▸ Exercise requirements: From the line with "A Trainium2 kernel" to the line with "RET_V_DIM = 128", retype every line exactly, including those two, and leave out the rest of the data below.

[Extracted material]

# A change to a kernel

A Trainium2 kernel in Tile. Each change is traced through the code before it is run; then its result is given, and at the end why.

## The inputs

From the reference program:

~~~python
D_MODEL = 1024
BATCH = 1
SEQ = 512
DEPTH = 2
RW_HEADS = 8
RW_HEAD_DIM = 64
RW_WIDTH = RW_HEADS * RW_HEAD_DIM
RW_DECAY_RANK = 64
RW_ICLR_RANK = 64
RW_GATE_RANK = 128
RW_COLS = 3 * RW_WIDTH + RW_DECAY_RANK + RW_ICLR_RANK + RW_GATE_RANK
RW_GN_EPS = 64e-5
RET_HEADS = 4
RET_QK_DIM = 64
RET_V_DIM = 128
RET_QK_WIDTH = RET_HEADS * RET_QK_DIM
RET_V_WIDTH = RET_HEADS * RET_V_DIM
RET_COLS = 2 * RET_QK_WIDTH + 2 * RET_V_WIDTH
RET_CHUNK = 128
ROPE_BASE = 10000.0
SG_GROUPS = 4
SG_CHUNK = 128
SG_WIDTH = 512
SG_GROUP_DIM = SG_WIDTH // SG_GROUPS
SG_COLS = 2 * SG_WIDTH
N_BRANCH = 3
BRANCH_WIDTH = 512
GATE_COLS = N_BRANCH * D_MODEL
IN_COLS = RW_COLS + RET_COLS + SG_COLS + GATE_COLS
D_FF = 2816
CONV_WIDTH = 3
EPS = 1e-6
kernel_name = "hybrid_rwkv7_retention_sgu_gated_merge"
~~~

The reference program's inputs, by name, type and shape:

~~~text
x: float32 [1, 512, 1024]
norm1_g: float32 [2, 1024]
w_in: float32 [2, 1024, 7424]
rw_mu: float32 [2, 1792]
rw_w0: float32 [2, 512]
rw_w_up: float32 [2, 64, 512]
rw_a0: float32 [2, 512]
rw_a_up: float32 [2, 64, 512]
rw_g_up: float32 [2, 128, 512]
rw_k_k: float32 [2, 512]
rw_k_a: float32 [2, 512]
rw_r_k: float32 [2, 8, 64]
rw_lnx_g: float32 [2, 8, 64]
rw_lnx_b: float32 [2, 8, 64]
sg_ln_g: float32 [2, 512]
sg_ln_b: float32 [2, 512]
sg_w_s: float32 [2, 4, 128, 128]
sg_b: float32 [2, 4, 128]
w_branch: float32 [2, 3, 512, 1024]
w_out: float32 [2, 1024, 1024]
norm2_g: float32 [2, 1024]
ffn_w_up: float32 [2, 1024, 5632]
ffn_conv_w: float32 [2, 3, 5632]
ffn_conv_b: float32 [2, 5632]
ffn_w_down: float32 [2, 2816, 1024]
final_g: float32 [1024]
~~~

[/Extracted material]

▸ Answer box:
A Trainium2 kernel in Tile. Each change is traced through the code before it is run; then its result is given, and at the end why.

## The inputs

From the reference program:

~~~python
D_MODEL = 1024
BATCH = 1
SEQ = 512
DEPTH = 2
RW_HEADS = 8
RW_HEAD_DIM = 64
RW_WIDTH = RW_HEADS * RW_HEAD_DIM
RW_DECAY_RANK = 64
RW_ICLR_RANK = 64
RW_GATE_RANK = 128
RW_COLS = 3 * RW_WIDTH + RW_DECAY_RANK + RW_ICLR_RANK + RW_GATE_RANK
RW_GN_EPS = 64e-5
RET_HEADS = 4
RET_QK_DIM = 64
RET_V_DIM = 128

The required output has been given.